■ **Requirement**
Quote the entries below from the line with "w_branch_b: float32 [1, 512, 1024]" through the line with "final_g: float32 [1024]", both ends included, and only those lines.

Records contained in a dataset:
- - - - -

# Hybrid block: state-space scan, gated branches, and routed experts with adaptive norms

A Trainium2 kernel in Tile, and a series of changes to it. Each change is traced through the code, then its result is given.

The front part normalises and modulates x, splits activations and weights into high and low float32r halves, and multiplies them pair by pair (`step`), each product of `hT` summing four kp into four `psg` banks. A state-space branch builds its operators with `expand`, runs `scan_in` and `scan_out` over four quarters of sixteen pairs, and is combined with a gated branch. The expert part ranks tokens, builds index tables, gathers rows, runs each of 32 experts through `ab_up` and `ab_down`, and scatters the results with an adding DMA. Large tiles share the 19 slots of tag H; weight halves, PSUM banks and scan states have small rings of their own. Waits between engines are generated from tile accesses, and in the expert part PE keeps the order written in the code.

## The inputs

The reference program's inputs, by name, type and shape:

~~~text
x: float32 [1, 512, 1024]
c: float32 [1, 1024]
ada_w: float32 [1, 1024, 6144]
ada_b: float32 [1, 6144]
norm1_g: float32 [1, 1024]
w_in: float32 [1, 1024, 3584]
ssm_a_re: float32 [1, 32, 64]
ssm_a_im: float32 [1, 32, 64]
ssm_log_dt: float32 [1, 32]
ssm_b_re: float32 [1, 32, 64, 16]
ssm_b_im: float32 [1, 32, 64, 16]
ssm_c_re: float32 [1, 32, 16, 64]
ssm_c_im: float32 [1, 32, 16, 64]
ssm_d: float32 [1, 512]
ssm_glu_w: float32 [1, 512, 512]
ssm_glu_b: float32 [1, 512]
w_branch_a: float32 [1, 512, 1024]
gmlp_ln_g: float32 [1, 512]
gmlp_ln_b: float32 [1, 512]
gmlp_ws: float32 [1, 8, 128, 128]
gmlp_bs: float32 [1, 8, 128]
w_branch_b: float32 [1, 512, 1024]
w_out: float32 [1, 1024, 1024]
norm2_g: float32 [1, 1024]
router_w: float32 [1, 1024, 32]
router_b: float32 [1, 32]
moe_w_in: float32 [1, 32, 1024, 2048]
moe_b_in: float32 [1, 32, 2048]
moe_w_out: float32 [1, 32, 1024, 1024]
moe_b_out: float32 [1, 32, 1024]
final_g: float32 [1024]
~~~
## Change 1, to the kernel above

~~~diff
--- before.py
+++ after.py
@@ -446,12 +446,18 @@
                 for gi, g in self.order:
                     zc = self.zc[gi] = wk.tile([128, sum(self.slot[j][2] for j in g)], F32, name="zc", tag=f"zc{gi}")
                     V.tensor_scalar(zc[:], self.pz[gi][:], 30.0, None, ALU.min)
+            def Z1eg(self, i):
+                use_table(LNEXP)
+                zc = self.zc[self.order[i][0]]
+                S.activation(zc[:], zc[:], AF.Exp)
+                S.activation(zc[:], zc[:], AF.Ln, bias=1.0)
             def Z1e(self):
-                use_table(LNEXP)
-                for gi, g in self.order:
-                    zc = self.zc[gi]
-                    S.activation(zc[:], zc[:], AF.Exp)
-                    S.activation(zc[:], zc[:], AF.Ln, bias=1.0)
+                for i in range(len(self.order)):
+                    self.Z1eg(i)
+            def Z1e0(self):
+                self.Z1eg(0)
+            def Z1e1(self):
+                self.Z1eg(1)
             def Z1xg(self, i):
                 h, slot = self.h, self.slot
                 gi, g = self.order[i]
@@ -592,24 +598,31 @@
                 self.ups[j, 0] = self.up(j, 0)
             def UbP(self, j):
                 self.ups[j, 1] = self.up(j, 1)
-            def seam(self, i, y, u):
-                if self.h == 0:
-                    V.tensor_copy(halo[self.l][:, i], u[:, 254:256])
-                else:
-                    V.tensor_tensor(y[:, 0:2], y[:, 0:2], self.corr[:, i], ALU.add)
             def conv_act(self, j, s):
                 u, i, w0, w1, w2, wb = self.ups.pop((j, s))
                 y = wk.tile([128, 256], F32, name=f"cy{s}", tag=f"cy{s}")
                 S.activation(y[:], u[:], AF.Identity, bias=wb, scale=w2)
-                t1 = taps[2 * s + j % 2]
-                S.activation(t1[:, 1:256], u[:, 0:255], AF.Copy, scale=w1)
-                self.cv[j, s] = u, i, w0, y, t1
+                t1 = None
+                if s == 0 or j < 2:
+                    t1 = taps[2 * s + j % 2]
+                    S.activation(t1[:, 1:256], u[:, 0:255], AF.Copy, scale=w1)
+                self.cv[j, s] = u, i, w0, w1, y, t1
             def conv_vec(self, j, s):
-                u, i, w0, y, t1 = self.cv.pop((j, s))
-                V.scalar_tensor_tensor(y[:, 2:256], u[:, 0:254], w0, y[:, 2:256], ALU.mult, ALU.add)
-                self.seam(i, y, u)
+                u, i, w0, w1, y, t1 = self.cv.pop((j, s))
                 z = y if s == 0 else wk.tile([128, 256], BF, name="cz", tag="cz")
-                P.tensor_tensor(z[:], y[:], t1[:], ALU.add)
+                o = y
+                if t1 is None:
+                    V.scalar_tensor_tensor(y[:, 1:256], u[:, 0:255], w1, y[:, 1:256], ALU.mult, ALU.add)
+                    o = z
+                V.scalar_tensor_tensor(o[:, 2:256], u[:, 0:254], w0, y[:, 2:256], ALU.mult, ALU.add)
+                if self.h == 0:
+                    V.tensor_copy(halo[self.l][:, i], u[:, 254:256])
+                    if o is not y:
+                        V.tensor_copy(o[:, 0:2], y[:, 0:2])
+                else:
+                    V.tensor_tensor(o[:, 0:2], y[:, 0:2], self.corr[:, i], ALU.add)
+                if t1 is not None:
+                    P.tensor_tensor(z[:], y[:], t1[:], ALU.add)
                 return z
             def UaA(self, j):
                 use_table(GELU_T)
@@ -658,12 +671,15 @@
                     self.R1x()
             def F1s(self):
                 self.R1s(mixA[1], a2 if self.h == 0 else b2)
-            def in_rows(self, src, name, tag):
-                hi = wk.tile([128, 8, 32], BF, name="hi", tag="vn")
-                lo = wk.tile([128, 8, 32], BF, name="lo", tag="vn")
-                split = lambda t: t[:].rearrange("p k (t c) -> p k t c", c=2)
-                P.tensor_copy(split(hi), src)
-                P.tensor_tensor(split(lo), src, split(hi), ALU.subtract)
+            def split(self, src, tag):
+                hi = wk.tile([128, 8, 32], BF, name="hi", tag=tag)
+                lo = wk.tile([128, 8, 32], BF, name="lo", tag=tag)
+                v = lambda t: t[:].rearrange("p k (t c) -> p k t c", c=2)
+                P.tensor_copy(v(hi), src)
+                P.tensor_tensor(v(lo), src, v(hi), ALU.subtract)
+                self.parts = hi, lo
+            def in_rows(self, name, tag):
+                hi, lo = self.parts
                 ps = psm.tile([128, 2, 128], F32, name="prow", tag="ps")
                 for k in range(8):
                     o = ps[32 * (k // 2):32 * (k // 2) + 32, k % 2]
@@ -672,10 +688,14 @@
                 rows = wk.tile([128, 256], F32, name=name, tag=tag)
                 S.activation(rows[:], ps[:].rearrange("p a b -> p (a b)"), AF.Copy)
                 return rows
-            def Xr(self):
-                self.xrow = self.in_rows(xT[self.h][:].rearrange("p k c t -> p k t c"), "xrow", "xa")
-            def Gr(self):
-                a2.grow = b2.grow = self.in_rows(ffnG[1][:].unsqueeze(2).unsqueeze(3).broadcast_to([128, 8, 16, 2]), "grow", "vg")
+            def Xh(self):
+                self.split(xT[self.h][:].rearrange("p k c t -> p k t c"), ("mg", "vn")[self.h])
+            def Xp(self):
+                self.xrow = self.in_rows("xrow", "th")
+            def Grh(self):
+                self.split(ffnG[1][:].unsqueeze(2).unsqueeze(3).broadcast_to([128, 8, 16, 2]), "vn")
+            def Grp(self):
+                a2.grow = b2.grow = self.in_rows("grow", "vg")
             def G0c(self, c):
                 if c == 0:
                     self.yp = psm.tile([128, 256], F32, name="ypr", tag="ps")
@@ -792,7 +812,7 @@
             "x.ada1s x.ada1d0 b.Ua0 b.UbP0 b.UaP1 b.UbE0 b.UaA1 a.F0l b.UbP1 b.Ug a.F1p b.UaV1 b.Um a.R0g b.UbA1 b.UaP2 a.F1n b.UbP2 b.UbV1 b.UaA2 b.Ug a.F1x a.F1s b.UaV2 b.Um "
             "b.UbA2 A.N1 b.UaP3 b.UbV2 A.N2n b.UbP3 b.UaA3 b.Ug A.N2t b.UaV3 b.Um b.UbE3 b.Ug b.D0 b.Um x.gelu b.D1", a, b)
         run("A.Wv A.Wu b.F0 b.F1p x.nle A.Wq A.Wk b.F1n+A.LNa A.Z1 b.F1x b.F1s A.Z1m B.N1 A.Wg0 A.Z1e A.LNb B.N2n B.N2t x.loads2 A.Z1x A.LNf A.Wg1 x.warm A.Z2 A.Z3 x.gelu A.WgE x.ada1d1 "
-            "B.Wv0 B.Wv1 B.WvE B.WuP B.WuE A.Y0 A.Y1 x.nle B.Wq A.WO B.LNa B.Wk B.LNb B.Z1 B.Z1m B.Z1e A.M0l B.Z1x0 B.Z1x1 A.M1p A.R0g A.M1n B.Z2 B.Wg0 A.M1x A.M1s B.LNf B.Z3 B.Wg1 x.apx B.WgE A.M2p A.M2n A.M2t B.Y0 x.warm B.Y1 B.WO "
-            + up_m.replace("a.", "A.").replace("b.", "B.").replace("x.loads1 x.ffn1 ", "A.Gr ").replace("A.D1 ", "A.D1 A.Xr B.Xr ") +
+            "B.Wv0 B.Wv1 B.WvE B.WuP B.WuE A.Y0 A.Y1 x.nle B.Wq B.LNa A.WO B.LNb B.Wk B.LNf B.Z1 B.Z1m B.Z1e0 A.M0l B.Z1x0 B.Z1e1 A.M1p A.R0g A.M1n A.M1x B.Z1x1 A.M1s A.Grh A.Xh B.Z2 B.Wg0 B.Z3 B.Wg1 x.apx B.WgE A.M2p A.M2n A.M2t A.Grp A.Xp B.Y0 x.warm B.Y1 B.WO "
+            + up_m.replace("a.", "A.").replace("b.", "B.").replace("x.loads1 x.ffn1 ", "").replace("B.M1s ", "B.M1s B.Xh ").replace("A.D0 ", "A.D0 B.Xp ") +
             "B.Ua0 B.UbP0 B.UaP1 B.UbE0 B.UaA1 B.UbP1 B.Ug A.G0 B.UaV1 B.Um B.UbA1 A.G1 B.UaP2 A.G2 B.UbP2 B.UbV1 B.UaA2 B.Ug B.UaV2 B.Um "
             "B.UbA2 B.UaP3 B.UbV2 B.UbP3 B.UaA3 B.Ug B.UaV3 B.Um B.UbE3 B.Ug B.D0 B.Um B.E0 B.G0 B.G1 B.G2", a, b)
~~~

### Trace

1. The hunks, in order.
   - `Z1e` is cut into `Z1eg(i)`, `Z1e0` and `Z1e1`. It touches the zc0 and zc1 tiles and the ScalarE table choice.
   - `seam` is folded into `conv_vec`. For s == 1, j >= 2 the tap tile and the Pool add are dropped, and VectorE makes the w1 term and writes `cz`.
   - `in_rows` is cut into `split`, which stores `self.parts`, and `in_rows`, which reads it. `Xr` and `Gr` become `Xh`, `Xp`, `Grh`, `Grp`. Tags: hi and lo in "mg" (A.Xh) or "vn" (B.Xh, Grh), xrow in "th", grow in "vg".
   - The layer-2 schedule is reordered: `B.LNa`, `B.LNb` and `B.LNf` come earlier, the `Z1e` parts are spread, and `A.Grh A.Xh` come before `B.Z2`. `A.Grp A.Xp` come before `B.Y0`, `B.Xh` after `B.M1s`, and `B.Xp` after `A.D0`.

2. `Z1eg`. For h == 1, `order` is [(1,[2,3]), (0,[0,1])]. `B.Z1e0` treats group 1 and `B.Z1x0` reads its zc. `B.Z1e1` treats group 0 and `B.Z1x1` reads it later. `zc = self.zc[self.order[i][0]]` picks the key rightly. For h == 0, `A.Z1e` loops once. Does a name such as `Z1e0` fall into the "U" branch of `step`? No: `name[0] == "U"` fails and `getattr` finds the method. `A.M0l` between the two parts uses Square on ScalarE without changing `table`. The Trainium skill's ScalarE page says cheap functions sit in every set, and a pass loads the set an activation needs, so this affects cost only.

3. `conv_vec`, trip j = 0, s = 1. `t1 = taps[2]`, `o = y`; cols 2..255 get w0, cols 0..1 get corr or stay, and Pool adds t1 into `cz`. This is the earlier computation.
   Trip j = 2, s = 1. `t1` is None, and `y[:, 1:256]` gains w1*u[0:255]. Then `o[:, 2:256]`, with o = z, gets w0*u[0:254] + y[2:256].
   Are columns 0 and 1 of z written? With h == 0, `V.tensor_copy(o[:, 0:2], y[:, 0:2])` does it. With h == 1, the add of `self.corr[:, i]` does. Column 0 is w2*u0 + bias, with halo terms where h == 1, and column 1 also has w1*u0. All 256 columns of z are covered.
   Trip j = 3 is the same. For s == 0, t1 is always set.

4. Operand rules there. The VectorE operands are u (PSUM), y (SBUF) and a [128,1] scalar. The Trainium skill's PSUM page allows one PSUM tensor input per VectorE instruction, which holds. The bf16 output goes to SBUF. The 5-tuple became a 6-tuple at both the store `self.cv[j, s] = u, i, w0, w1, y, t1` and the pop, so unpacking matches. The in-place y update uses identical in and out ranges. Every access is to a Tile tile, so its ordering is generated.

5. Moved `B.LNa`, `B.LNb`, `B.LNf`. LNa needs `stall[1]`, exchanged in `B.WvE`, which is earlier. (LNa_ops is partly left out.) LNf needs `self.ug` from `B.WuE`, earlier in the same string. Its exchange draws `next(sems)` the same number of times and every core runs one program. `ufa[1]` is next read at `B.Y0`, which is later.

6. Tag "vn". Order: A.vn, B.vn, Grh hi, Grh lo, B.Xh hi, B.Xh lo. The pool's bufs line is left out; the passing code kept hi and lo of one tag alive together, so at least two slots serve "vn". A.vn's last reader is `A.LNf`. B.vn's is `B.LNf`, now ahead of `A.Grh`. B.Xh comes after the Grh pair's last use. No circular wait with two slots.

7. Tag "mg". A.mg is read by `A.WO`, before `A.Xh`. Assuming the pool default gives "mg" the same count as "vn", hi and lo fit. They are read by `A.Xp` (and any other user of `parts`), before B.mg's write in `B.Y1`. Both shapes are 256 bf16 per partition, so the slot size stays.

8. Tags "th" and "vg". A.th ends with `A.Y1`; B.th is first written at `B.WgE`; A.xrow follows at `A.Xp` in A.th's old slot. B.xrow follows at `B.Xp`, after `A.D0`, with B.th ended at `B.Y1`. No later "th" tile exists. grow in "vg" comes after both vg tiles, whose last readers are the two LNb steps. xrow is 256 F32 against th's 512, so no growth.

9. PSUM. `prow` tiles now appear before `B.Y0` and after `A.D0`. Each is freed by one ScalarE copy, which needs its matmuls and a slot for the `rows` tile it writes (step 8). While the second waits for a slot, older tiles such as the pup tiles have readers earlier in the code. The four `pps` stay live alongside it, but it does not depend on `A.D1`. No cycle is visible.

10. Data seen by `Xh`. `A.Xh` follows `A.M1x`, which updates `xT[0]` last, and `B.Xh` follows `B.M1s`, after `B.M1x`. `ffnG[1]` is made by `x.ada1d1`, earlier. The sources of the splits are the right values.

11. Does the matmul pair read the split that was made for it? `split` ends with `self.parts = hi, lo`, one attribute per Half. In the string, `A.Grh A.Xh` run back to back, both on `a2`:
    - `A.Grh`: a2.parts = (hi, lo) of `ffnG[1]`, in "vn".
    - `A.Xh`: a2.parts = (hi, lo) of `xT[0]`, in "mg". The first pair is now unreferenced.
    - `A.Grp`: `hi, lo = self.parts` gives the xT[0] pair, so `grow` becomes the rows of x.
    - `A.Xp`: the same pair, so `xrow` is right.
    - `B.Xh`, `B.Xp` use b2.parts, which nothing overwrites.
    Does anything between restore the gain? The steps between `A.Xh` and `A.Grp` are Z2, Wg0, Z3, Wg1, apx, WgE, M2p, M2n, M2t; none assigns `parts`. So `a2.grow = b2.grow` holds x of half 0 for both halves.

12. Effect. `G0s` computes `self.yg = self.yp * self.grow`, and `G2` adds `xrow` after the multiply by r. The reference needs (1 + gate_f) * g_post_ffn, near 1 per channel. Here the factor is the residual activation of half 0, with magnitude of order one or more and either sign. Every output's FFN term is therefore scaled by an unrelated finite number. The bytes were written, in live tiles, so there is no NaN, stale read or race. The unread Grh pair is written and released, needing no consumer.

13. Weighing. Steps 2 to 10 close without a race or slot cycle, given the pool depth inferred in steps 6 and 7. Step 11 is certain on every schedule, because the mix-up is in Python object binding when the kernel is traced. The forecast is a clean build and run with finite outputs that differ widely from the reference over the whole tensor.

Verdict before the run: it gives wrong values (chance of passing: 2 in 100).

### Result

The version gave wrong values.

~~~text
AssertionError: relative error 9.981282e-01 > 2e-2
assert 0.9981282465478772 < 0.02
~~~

- - - - -

■ **Solved exercise**
w_branch_b: float32 [1, 512, 1024]
w_out: float32 [1, 1024, 1024]
norm2_g: float32 [1, 1024]
router_w: float32 [1, 1024, 32]
router_b: float32 [1, 32]
moe_w_in: float32 [1, 32, 1024, 2048]
moe_b_in: float32 [1, 32, 2048]
moe_w_out: float32 [1, 32, 1024, 1024]
moe_b_out: float32 [1, 32, 1024]
final_g: float32 [1024]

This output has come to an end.